== Segment start ==
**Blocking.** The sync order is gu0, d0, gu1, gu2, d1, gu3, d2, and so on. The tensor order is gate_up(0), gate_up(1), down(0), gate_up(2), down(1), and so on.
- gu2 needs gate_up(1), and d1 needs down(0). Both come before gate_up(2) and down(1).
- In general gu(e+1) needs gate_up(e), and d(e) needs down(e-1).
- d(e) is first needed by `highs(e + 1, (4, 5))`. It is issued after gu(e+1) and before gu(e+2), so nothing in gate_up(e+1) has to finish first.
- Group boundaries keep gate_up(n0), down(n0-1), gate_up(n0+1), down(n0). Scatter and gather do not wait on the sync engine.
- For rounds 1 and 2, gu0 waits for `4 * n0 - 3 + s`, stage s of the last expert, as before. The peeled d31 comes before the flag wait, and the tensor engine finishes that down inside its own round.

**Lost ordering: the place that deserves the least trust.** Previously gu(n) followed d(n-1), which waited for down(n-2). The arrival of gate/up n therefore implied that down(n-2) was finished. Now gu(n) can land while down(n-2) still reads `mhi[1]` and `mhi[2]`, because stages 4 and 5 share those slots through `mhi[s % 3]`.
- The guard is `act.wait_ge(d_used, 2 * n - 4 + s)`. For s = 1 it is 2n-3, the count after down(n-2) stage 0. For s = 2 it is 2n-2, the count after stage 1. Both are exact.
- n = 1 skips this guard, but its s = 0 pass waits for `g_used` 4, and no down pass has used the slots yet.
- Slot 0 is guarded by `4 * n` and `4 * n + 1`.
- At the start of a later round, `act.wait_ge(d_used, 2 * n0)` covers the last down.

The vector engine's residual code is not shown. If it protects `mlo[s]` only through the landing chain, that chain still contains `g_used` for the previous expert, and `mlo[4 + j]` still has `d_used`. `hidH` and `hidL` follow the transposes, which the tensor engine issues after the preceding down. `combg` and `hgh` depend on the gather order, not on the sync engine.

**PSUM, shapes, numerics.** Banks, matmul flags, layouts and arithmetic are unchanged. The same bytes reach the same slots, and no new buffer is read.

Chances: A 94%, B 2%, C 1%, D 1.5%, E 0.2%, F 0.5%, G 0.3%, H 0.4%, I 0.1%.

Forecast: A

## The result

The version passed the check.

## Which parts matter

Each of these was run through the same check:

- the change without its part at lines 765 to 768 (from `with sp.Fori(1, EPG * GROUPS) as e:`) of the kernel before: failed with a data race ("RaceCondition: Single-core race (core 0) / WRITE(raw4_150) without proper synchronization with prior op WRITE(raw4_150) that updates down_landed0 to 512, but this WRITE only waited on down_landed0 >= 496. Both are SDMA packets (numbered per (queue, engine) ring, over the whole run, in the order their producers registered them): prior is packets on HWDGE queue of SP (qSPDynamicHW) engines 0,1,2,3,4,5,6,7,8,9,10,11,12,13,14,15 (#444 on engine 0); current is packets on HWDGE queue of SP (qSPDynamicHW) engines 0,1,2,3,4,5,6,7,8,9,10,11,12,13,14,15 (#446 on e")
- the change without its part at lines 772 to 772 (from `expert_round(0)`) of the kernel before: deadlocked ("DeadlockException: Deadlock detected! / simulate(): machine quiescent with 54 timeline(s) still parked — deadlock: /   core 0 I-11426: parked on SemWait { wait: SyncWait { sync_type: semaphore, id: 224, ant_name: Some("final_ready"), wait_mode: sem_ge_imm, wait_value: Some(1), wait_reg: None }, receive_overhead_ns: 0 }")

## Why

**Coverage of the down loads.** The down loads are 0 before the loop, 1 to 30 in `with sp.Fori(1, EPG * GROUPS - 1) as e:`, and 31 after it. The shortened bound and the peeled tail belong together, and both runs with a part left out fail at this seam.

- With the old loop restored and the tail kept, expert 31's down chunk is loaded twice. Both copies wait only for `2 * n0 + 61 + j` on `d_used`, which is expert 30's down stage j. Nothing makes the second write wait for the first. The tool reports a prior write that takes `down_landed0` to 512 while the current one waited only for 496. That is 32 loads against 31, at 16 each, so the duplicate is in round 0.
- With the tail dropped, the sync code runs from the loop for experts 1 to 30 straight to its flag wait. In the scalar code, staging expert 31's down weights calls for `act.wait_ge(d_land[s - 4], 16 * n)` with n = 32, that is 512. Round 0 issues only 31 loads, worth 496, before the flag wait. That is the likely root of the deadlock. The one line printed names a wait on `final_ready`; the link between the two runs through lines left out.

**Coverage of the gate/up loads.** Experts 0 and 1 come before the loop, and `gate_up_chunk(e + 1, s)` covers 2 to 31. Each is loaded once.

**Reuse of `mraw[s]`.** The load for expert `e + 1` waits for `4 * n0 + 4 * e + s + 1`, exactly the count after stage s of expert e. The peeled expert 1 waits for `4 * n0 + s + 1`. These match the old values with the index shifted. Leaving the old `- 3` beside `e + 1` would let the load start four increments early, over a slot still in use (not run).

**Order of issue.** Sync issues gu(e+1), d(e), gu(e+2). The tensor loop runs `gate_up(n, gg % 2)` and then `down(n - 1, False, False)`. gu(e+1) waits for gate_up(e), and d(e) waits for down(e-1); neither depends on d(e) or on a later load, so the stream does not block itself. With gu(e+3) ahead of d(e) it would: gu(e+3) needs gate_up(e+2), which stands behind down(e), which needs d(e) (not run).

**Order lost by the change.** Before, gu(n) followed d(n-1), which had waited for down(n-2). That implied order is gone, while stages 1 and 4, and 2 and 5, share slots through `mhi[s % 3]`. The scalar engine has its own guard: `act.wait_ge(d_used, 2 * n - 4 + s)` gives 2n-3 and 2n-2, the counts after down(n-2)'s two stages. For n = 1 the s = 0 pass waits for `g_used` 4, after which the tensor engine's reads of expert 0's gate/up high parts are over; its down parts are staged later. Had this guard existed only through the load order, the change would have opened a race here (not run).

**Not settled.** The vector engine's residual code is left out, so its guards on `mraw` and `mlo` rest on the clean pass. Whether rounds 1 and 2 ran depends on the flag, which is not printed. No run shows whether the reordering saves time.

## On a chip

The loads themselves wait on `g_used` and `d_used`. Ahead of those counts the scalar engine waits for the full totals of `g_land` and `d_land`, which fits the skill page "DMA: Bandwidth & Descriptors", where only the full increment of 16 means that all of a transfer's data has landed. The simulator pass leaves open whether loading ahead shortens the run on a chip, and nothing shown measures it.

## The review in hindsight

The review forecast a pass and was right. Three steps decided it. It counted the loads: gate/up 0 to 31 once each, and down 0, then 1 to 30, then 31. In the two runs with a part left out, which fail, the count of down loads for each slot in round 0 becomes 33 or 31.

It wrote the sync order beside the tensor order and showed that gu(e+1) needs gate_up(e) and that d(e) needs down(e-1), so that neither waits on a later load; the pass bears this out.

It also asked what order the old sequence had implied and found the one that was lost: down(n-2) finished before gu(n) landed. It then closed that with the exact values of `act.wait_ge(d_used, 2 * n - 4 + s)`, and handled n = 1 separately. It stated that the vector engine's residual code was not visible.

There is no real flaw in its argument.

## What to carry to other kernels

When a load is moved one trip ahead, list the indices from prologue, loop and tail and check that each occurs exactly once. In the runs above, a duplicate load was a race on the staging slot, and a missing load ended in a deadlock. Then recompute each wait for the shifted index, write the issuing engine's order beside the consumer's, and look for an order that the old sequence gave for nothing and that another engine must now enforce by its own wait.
== Segment end ==
== Segment start ==
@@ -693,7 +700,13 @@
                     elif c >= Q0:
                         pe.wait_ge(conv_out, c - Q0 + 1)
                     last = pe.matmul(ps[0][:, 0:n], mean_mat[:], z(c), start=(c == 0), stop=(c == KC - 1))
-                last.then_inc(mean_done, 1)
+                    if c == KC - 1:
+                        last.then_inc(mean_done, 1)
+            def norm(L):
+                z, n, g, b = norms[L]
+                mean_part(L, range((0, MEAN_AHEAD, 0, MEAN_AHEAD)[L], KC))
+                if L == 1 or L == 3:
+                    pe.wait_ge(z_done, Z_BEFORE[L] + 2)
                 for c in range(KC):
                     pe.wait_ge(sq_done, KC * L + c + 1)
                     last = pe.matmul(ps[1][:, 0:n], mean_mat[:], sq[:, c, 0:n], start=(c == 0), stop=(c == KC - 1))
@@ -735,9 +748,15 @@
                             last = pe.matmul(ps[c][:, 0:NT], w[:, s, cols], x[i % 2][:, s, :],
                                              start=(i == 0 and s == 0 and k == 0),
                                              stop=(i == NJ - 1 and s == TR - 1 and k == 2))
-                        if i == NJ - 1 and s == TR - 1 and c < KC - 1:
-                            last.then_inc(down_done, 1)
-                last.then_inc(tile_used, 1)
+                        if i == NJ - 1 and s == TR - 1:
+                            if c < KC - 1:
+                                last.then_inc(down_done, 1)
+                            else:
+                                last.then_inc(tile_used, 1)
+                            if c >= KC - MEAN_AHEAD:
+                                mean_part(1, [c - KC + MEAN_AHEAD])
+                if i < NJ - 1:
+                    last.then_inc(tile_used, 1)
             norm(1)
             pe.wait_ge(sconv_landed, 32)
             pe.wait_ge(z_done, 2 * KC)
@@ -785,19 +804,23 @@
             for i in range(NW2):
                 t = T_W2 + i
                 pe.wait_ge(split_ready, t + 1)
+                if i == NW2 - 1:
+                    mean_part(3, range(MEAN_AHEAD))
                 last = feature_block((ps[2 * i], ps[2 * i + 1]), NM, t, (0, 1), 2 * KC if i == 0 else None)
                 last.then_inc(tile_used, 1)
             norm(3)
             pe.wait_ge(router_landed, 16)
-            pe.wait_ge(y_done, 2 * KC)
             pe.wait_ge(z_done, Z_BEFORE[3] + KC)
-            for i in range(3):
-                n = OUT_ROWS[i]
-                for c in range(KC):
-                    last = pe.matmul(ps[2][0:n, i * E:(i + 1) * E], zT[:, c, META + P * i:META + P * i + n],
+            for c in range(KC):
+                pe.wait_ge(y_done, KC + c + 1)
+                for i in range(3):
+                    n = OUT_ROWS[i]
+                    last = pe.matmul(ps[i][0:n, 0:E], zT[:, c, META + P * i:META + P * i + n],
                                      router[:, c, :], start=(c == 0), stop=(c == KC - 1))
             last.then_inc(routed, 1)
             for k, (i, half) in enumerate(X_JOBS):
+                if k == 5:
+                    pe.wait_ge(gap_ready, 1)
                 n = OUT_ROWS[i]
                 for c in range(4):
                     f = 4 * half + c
== Segment end ==
Exercise directions: Looking at the records above, return exactly the lines from the line with "- With the tail" to the line with "here (not run).", both ends included.

Task result:
- With the tail dropped, the sync code runs from the loop for experts 1 to 30 straight to its flag wait. In the scalar code, staging expert 31's down weights calls for `act.wait_ge(d_land[s - 4], 16 * n)` with n = 32, that is 512. Round 0 issues only 31 loads, worth 496, before the flag wait. That is the likely root of the deadlock. The one line printed names a wait on `final_ready`; the link between the two runs through lines left out.

**Coverage of the gate/up loads.** Experts 0 and 1 come before the loop, and `gate_up_chunk(e + 1, s)` covers 2 to 31. Each is loaded once.

**Reuse of `mraw[s]`.** The load for expert `e + 1` waits for `4 * n0 + 4 * e + s + 1`, exactly the count after stage s of expert e. The peeled expert 1 waits for `4 * n0 + s + 1`. These match the old values with the index shifted. Leaving the old `- 3` beside `e + 1` would let the load start four increments early, over a slot still in use (not run).

**Order of issue.** Sync issues gu(e+1), d(e), gu(e+2). The tensor loop runs `gate_up(n, gg % 2)` and then `down(n - 1, False, False)`. gu(e+1) waits for gate_up(e), and d(e) waits for down(e-1); neither depends on d(e) or on a later load, so the stream does not block itself. With gu(e+3) ahead of d(e) it would: gu(e+3) needs gate_up(e+2), which stands behind down(e), which needs d(e) (not run).

**Order lost by the change.** Before, gu(n) followed d(n-1), which had waited for down(n-2). That implied order is gone, while stages 1 and 4, and 2 and 5, share slots through `mhi[s % 3]`. The scalar engine has its own guard: `act.wait_ge(d_used, 2 * n - 4 + s)` gives 2n-3 and 2n-2, the counts after down(n-2)'s two stages. For n = 1 the s = 0 pass waits for `g_used` 4, after which the tensor engine's reads of expert 0's gate/up high parts are over; its down parts are staged later. Had this guard existed only through the load order, the change would have opened a race here (not run).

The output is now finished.